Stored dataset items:
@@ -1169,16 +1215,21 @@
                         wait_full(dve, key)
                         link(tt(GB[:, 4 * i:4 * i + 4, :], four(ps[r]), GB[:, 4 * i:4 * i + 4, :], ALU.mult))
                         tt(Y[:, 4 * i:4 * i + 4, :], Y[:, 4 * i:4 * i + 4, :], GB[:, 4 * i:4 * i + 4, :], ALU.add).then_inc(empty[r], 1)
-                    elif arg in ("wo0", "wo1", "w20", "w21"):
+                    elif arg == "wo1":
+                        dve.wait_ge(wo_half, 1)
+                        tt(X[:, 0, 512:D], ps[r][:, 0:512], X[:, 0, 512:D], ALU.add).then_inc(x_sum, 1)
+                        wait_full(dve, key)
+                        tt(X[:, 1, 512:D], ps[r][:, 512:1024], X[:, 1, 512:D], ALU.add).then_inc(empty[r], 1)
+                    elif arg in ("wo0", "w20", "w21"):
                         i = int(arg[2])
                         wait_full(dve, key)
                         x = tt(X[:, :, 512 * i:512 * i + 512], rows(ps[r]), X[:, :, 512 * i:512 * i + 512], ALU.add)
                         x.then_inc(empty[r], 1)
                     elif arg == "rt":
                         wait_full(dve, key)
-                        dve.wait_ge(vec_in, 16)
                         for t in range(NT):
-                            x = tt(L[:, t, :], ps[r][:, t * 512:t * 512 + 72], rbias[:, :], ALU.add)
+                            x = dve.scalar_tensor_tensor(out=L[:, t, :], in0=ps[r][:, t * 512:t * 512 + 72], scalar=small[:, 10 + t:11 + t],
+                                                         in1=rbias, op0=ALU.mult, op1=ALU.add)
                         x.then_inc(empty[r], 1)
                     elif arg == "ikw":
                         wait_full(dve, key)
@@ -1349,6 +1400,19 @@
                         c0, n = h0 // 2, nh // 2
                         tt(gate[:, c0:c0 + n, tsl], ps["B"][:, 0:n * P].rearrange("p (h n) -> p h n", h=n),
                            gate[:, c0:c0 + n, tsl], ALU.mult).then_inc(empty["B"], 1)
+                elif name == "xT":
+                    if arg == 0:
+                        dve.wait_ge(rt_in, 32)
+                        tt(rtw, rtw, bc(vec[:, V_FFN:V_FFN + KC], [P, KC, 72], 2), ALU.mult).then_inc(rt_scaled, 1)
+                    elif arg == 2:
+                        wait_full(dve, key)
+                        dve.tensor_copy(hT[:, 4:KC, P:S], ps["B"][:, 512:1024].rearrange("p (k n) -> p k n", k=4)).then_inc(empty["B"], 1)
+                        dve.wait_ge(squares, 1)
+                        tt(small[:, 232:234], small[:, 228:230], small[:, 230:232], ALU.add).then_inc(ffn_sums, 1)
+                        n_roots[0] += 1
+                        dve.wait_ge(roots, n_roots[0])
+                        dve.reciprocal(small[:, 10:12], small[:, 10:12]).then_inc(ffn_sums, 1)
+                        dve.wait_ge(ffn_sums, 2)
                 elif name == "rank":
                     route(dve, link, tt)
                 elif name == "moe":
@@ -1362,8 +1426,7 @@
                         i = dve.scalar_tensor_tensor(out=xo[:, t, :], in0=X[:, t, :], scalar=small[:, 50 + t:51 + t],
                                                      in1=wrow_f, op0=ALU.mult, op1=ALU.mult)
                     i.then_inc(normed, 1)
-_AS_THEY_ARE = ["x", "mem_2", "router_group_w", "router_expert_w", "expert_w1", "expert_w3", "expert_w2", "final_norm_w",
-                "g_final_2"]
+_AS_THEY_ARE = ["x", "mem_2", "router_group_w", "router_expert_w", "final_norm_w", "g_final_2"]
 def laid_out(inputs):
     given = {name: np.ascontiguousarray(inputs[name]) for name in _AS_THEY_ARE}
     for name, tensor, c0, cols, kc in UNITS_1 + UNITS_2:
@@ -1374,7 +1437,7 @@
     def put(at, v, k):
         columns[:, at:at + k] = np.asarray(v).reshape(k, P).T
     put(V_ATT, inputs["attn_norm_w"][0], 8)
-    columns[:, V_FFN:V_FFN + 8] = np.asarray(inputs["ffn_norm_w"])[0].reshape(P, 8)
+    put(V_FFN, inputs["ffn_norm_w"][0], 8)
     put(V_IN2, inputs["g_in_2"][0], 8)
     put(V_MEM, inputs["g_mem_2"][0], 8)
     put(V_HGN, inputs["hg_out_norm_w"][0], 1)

→ **BRIEF**
Filter on the word "mult": copy each matching line from the entries above.

→ **ANSWER BELOW**
                         link(tt(GB[:, 4 * i:4 * i + 4, :], four(ps[r]), GB[:, 4 * i:4 * i + 4, :], ALU.mult))
+                                                         in1=rbias, op0=ALU.mult, op1=ALU.add)
                            gate[:, c0:c0 + n, tsl], ALU.mult).then_inc(empty["B"], 1)
+                        tt(rtw, rtw, bc(vec[:, V_FFN:V_FFN + KC], [P, KC, 72], 2), ALU.mult).then_inc(rt_scaled, 1)
                                                      in1=wrow_f, op0=ALU.mult, op1=ALU.mult)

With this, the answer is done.